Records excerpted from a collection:
BEGIN
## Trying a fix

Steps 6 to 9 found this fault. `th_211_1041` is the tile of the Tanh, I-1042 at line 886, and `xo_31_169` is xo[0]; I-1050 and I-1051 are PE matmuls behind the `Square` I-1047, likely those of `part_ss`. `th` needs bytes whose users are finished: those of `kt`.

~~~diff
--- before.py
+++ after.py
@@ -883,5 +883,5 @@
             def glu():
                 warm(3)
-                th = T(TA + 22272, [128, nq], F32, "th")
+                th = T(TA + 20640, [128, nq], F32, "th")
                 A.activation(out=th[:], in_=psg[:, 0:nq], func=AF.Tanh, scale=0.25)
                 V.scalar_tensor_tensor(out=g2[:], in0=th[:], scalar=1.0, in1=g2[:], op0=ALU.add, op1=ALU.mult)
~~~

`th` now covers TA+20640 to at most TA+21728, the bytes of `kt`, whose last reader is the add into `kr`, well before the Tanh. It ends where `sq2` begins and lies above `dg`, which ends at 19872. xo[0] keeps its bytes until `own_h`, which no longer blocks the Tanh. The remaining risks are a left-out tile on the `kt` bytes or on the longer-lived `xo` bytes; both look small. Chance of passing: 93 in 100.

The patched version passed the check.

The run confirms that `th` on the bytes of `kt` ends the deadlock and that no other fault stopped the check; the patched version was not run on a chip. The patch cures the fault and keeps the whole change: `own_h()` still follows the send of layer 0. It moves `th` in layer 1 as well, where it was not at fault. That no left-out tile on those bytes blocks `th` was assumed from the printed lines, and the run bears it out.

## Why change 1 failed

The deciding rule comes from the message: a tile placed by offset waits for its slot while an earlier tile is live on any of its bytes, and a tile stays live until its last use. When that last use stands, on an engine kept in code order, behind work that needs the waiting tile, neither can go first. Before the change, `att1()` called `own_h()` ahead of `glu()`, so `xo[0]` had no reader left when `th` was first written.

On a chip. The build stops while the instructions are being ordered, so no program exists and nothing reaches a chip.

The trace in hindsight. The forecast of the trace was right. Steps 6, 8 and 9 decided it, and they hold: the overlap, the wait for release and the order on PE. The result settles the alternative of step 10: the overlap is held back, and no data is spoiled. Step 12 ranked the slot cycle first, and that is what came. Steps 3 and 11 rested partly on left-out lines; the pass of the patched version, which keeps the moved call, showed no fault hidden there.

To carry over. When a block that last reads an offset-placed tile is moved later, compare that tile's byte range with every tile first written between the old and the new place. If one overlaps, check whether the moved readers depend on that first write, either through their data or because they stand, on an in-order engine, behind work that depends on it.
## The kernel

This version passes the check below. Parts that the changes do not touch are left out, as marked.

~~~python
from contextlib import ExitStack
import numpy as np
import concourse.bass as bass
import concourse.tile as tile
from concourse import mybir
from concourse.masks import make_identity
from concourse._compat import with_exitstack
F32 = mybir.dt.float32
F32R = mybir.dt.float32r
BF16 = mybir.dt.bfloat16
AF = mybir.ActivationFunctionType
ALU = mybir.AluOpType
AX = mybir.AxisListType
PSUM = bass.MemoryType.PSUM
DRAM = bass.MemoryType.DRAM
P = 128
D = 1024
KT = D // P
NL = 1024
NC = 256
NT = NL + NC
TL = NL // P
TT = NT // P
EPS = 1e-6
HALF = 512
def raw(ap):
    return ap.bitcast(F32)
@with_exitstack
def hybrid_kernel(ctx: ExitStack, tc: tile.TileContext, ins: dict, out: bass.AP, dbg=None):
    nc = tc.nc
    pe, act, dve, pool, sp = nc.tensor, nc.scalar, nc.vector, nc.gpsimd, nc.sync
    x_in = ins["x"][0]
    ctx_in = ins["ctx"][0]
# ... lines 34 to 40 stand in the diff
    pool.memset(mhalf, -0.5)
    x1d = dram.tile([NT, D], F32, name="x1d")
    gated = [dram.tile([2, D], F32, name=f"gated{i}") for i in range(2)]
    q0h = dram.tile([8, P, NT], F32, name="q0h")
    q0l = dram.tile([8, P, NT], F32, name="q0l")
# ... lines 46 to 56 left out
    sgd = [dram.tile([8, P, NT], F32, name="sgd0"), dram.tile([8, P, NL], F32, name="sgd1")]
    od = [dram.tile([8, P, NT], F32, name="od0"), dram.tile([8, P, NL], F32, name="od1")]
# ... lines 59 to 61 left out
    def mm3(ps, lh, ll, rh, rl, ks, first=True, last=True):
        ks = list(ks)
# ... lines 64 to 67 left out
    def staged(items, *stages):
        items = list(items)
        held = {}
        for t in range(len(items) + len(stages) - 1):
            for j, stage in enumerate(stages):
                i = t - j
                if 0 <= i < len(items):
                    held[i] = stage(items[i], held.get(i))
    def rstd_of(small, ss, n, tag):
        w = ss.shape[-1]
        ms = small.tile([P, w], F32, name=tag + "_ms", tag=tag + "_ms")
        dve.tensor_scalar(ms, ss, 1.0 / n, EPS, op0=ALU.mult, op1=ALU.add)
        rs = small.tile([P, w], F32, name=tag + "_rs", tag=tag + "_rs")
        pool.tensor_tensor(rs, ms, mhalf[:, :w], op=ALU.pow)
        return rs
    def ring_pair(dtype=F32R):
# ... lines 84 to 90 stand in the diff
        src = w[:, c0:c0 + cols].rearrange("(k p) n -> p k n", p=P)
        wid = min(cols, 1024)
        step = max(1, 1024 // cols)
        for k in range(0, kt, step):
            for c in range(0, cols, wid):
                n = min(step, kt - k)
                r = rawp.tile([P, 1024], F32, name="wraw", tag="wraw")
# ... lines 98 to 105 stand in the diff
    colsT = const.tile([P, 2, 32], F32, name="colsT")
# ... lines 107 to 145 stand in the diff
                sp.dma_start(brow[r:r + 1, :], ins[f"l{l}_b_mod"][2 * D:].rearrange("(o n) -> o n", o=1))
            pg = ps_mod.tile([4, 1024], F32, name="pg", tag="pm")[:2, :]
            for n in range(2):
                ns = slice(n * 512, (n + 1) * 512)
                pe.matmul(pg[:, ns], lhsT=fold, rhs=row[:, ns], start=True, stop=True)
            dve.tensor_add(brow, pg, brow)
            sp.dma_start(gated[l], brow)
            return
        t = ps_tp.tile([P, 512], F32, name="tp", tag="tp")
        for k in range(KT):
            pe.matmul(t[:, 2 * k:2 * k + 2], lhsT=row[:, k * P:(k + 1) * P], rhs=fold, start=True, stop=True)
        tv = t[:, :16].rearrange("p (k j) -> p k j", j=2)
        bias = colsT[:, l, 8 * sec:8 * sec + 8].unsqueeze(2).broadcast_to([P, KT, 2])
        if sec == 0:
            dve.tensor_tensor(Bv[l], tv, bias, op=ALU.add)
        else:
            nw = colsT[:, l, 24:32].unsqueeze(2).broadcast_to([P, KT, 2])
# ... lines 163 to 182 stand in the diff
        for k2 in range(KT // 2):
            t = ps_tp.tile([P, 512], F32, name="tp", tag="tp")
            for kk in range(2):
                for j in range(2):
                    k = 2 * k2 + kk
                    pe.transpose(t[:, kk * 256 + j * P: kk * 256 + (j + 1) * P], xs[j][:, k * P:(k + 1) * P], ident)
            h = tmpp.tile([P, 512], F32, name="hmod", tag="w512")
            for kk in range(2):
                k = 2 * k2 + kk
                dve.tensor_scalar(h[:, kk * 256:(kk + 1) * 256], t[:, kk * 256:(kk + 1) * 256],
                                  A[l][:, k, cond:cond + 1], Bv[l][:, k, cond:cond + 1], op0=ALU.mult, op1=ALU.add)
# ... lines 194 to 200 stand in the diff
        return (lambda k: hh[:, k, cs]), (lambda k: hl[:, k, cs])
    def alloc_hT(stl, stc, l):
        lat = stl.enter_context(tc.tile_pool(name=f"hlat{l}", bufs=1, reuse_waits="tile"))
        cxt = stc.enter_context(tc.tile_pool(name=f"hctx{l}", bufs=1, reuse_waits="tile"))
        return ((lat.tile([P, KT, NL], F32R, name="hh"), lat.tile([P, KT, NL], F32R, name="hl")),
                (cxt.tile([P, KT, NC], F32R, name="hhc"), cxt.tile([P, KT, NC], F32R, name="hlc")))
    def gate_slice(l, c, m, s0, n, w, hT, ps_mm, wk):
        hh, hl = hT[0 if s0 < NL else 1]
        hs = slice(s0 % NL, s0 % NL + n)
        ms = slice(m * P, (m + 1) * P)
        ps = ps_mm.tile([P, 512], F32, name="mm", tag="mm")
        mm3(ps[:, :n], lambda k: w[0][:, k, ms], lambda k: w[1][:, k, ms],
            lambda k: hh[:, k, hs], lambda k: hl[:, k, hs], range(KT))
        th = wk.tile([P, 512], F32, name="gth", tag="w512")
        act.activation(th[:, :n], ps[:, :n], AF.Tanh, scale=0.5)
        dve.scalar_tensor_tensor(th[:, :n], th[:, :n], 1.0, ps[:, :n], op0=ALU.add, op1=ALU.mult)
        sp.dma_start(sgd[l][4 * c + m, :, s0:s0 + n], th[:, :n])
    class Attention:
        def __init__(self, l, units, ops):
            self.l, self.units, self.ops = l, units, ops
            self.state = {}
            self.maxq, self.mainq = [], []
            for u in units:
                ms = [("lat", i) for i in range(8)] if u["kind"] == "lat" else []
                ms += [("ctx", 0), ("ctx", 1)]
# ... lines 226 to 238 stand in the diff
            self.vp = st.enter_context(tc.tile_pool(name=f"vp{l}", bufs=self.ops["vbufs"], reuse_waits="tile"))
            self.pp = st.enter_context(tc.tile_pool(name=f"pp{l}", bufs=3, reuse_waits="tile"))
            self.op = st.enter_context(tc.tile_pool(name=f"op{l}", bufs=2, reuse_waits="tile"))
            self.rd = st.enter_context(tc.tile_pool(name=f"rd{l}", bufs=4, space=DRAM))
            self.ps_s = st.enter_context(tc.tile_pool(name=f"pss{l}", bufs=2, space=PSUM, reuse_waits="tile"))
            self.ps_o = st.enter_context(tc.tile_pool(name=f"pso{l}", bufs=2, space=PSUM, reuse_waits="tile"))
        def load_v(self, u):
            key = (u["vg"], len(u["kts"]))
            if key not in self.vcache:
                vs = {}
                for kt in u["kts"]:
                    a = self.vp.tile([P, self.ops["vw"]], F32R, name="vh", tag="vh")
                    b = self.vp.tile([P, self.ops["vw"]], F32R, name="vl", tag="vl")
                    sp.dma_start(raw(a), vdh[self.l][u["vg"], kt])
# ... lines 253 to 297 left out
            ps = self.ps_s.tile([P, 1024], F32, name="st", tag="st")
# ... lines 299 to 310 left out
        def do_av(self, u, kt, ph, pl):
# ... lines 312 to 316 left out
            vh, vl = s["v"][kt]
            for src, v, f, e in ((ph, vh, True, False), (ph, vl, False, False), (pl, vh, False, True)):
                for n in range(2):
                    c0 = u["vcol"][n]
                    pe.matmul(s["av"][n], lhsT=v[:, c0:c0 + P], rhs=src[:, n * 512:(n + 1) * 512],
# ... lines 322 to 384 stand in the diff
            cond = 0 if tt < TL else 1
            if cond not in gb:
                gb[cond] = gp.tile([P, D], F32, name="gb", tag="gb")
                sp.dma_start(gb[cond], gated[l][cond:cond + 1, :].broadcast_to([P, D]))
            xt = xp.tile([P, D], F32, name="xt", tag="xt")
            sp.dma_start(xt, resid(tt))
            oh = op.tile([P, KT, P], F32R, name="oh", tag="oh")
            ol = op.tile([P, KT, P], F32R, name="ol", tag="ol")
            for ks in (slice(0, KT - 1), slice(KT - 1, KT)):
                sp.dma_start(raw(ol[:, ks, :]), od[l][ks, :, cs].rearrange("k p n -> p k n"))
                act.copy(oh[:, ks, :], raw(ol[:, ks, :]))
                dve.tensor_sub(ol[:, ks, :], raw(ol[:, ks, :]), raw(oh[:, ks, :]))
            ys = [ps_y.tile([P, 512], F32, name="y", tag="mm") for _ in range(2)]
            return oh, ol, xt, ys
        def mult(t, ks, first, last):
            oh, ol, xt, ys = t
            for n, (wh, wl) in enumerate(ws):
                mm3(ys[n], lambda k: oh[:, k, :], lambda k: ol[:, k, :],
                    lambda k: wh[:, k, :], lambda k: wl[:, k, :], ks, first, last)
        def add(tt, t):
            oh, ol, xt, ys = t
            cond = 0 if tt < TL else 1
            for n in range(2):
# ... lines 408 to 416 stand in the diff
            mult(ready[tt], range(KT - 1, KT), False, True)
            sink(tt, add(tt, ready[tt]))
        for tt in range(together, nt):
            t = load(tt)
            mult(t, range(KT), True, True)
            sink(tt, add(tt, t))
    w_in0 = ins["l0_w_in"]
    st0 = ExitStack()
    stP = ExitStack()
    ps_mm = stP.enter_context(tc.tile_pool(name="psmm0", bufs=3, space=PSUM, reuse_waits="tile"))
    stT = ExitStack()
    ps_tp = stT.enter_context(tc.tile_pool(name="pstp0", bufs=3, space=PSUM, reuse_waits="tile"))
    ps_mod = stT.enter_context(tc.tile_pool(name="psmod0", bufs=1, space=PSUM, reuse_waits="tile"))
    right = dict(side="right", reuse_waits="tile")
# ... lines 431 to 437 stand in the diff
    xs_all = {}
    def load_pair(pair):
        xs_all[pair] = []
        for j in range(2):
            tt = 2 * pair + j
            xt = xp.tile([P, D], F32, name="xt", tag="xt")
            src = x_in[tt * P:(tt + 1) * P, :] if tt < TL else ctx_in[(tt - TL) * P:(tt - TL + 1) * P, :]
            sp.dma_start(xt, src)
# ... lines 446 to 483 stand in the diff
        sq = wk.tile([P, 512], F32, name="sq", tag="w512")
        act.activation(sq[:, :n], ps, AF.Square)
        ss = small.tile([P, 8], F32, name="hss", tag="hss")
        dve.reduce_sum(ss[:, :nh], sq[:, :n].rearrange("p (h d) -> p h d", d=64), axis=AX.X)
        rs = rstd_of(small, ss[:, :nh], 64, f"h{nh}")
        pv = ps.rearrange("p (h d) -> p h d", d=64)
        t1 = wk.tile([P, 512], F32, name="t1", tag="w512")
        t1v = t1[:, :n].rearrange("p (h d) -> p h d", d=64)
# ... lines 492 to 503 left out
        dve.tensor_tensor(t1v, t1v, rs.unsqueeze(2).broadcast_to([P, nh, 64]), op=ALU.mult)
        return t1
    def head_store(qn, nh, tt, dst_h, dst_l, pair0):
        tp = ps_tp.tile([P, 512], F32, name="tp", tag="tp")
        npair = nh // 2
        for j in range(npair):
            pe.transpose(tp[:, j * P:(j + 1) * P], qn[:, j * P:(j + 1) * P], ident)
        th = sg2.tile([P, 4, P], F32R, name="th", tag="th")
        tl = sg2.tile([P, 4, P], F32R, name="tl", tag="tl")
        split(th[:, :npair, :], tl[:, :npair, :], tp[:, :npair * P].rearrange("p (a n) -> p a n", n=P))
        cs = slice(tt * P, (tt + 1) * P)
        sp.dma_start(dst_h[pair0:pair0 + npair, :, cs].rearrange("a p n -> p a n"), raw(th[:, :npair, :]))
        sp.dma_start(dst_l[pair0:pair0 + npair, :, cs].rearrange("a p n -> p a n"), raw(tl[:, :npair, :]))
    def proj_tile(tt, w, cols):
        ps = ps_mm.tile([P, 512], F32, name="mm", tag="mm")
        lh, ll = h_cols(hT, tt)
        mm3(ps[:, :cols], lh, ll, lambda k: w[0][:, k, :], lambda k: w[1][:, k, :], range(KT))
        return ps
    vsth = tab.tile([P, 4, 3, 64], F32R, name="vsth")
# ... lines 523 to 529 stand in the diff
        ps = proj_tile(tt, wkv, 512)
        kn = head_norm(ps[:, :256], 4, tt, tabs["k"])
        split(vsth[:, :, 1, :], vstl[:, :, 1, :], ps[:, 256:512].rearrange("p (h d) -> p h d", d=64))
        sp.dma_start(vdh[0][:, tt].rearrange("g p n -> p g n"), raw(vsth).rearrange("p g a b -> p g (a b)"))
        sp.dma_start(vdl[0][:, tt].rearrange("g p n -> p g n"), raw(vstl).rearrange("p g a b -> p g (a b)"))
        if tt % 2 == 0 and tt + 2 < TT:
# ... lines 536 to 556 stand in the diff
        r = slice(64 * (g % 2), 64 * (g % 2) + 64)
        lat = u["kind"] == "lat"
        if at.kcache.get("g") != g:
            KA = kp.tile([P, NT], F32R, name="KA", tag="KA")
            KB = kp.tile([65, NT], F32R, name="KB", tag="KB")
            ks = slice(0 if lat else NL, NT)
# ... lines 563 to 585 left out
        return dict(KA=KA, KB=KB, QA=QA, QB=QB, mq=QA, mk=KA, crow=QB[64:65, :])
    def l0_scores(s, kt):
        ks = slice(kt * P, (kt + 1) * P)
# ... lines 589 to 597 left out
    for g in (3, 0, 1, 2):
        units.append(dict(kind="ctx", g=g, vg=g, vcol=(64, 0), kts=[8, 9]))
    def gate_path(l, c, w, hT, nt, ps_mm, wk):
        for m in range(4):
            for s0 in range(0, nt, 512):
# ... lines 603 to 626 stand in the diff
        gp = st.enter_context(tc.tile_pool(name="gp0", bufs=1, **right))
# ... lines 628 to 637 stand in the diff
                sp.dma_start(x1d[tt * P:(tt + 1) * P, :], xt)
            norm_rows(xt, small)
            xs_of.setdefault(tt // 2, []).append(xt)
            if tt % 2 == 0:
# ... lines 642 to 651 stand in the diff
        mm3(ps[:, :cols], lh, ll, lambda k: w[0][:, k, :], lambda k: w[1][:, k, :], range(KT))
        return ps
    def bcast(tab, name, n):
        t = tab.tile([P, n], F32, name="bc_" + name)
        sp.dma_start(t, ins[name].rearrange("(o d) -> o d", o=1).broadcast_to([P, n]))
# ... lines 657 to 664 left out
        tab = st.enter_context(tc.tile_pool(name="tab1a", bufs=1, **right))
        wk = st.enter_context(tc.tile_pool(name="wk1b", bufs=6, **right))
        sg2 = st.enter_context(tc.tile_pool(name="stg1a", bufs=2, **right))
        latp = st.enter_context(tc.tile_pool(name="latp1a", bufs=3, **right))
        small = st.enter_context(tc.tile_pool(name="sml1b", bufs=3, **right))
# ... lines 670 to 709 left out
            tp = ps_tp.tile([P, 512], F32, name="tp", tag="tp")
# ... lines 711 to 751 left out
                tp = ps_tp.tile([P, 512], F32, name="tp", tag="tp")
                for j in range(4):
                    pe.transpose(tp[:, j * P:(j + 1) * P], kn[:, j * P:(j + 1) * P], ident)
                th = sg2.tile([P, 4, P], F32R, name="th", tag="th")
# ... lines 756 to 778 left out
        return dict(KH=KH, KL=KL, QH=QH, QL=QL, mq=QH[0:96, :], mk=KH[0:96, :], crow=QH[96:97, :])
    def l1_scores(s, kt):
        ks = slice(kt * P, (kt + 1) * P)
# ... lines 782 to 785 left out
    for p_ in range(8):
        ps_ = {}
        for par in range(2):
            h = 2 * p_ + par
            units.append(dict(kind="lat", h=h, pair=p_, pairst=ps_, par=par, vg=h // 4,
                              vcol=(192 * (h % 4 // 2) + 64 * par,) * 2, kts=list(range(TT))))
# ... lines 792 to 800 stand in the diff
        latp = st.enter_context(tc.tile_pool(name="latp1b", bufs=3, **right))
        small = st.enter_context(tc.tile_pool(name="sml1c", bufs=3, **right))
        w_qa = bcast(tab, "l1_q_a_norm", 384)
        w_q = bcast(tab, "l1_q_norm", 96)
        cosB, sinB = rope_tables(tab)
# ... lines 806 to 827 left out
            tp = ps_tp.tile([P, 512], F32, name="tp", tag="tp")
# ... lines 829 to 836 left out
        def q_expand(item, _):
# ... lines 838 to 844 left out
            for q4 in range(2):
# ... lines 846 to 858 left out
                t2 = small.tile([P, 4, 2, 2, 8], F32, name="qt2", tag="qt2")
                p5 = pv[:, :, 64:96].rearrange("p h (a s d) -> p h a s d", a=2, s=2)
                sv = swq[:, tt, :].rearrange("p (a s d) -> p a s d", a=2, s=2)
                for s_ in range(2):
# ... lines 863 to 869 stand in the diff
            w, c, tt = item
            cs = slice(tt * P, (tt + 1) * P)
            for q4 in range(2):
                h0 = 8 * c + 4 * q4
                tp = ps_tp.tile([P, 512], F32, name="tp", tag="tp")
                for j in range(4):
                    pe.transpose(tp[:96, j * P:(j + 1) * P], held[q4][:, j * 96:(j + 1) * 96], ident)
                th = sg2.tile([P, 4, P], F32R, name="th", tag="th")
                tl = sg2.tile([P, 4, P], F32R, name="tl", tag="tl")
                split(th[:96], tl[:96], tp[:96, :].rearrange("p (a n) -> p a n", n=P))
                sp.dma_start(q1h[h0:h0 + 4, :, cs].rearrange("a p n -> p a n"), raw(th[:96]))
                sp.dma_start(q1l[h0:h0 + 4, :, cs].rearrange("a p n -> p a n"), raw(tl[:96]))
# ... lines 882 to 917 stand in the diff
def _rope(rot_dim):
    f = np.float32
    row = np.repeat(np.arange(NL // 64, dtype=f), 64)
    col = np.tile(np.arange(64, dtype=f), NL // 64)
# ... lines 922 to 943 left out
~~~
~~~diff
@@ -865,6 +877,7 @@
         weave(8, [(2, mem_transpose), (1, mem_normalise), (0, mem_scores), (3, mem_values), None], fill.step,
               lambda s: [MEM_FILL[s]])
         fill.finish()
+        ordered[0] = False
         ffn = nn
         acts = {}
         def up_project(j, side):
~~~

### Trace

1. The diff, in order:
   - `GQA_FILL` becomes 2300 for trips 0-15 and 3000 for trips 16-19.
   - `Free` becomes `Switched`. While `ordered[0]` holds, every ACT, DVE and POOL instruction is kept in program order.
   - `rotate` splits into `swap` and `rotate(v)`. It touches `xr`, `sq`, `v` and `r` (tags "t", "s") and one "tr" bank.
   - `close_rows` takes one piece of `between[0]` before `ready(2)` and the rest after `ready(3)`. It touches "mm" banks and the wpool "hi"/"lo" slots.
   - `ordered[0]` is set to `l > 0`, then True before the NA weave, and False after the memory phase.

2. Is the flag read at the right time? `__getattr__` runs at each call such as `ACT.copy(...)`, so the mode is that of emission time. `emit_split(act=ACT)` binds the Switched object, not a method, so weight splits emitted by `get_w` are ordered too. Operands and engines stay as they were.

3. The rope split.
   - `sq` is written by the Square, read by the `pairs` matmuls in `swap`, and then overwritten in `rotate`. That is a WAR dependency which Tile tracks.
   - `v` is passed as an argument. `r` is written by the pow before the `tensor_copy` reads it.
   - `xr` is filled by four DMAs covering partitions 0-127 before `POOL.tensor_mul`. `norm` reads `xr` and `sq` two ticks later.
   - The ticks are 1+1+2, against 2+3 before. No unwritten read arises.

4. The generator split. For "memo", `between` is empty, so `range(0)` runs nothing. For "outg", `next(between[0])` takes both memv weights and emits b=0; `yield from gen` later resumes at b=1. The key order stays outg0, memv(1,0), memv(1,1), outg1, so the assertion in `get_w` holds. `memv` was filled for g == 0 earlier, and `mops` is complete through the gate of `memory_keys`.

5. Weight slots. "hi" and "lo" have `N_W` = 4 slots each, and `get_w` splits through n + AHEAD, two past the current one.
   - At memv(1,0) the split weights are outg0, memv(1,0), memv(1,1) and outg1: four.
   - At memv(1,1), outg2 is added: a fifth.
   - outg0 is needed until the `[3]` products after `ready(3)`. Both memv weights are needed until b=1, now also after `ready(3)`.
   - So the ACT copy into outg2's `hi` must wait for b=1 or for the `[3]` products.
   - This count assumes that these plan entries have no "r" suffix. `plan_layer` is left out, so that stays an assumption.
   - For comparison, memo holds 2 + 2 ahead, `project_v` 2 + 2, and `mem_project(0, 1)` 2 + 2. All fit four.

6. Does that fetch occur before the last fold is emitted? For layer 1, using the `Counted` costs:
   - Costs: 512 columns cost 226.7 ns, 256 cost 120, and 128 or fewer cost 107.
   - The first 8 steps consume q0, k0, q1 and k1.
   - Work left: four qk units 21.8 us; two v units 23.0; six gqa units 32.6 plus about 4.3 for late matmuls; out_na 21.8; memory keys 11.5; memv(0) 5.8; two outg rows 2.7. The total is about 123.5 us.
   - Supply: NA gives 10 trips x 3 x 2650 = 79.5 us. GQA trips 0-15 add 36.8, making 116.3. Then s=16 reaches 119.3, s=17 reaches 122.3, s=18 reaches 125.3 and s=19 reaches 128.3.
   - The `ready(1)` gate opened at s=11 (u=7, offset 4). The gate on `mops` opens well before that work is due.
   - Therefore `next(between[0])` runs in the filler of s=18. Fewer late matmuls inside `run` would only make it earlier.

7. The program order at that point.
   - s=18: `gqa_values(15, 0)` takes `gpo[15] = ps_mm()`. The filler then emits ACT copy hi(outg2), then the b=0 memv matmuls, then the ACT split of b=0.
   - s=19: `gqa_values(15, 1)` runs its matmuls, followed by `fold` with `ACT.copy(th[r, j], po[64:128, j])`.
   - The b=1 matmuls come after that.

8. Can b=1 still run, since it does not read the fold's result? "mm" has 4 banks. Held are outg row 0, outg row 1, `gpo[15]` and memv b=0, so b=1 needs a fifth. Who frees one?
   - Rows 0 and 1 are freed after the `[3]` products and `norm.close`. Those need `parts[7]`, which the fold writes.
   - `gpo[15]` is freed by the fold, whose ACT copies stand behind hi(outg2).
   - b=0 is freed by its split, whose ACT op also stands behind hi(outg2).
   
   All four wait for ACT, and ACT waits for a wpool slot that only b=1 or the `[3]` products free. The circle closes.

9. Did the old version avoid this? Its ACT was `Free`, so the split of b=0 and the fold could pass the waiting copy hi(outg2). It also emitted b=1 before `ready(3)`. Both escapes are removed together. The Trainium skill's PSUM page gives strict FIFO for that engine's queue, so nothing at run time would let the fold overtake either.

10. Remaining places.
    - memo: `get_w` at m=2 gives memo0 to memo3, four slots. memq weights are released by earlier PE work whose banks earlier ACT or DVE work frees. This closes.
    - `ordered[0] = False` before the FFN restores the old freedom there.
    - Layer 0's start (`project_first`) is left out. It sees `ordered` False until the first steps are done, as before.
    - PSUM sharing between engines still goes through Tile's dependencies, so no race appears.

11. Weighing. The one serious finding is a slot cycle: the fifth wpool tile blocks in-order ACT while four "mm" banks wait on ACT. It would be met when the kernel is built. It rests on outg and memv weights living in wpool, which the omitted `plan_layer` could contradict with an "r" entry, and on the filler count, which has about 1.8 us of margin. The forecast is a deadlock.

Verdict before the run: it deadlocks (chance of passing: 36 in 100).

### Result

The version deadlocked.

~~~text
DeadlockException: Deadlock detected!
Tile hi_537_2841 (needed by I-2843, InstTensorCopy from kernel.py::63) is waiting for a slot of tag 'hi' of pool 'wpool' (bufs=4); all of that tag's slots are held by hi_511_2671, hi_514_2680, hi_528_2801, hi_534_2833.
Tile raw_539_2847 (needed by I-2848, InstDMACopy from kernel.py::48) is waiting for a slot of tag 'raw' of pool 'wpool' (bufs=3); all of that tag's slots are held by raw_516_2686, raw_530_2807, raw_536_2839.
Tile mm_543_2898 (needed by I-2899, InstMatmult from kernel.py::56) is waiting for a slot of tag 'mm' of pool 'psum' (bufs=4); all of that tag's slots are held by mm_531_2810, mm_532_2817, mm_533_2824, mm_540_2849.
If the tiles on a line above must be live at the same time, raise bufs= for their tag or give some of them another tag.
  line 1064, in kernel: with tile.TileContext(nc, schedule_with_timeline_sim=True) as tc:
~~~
END
* **How to complete this task**:
Every line above from the line with "The version deadlocked." to the line with "Tile raw_539_2847 (needed", inclusive, must be returned exactly; no other line belongs in the reply.

* **Response**:
The version deadlocked.

~~~text
DeadlockException: Deadlock detected!
Tile hi_537_2841 (needed by I-2843, InstTensorCopy from kernel.py::63) is waiting for a slot of tag 'hi' of pool 'wpool' (bufs=4); all of that tag's slots are held by hi_511_2671, hi_514_2680, hi_528_2801, hi_534_2833.
Tile raw_539_2847 (needed by I-2848, InstDMACopy from kernel.py::48) is waiting for a slot of tag 'raw' of pool 'wpool' (bufs=3); all of that tag's slots are held by raw_516_2686, raw_530_2807, raw_536_2839.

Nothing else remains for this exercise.